- _PROBLEM TO WORK ON_:
All lines from the line containing "The changed kernel" up to and including the last line of the entries must be written out exactly, with no others.
-------- RECORDS PROVIDED
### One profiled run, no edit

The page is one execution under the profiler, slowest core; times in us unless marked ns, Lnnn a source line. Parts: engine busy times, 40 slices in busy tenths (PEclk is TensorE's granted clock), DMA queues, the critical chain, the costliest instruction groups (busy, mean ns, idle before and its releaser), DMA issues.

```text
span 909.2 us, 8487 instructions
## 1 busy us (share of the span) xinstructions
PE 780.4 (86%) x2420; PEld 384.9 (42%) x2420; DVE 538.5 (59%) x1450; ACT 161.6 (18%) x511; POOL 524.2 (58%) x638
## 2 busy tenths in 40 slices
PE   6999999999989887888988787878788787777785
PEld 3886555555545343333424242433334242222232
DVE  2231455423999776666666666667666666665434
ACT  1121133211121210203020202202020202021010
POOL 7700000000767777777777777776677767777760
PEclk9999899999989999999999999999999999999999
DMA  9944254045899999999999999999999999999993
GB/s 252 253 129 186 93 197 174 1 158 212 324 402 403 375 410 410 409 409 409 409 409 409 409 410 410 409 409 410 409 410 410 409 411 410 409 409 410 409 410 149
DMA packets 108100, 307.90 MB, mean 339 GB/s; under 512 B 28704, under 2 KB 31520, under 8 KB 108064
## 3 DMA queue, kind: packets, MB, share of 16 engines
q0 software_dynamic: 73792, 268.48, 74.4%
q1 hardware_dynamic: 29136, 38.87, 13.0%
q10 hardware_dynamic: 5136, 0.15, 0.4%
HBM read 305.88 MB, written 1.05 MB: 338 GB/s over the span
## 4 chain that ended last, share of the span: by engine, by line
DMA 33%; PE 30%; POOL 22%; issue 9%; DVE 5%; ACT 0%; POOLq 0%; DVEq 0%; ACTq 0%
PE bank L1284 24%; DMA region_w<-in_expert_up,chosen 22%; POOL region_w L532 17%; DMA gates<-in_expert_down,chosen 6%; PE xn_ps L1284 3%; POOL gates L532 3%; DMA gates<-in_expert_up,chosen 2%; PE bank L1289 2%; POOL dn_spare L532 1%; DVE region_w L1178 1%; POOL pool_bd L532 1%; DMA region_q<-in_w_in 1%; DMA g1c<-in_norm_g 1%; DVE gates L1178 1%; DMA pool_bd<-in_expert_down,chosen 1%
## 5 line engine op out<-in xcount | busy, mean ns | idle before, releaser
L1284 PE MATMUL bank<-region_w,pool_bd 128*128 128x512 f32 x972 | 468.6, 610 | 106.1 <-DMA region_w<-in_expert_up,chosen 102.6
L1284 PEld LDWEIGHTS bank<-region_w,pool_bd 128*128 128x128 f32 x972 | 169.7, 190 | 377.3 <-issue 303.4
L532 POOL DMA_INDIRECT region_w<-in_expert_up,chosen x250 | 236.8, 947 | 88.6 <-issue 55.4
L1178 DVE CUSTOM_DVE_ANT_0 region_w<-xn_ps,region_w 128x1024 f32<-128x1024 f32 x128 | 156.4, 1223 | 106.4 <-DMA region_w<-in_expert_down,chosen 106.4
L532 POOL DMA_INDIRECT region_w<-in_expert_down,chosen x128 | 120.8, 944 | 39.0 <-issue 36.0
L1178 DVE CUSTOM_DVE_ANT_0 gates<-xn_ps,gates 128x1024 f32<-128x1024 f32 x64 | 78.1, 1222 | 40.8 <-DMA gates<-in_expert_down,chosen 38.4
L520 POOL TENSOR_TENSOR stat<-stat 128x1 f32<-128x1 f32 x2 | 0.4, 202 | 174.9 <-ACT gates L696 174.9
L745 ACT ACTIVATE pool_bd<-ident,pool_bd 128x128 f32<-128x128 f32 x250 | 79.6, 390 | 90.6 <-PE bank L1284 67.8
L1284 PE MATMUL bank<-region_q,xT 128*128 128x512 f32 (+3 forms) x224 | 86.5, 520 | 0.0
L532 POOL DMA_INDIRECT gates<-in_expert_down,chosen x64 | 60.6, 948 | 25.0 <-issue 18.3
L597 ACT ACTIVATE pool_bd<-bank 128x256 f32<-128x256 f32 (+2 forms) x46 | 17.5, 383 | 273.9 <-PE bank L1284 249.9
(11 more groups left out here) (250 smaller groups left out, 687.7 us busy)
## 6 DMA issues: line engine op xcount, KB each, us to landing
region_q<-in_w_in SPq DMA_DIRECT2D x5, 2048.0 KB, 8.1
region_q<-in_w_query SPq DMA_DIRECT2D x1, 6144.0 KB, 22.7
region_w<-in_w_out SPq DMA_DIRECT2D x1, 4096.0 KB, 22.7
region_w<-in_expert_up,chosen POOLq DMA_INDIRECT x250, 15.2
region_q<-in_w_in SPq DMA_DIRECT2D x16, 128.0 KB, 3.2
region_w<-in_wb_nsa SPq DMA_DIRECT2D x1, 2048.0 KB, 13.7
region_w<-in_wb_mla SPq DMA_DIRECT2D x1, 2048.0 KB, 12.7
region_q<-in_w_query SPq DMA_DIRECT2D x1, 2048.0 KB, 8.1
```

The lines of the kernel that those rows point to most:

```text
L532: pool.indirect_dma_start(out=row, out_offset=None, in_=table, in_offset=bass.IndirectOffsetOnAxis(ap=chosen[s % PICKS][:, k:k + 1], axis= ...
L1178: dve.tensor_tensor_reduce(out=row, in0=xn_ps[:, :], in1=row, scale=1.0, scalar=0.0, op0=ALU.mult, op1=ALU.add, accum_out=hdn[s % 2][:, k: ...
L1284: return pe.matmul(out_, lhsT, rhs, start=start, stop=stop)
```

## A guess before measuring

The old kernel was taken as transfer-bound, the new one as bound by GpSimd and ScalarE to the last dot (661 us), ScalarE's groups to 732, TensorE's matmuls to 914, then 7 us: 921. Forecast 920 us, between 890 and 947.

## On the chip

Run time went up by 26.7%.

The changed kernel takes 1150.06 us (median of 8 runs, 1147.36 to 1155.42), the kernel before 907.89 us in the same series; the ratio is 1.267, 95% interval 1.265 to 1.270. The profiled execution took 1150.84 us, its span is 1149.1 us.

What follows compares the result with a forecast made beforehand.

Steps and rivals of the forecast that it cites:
----------------
- _RESPONSE TO THE EXERCISE_:
The changed kernel takes 1150.06 us (median of 8 runs, 1147.36 to 1155.42), the kernel before 907.89 us in the same series; the ratio is 1.267, 95% interval 1.265 to 1.270. The profiled execution took 1150.84 us, its span is 1149.1 us.

What follows compares the result with a forecast made beforehand.

Steps and rivals of the forecast that it cites:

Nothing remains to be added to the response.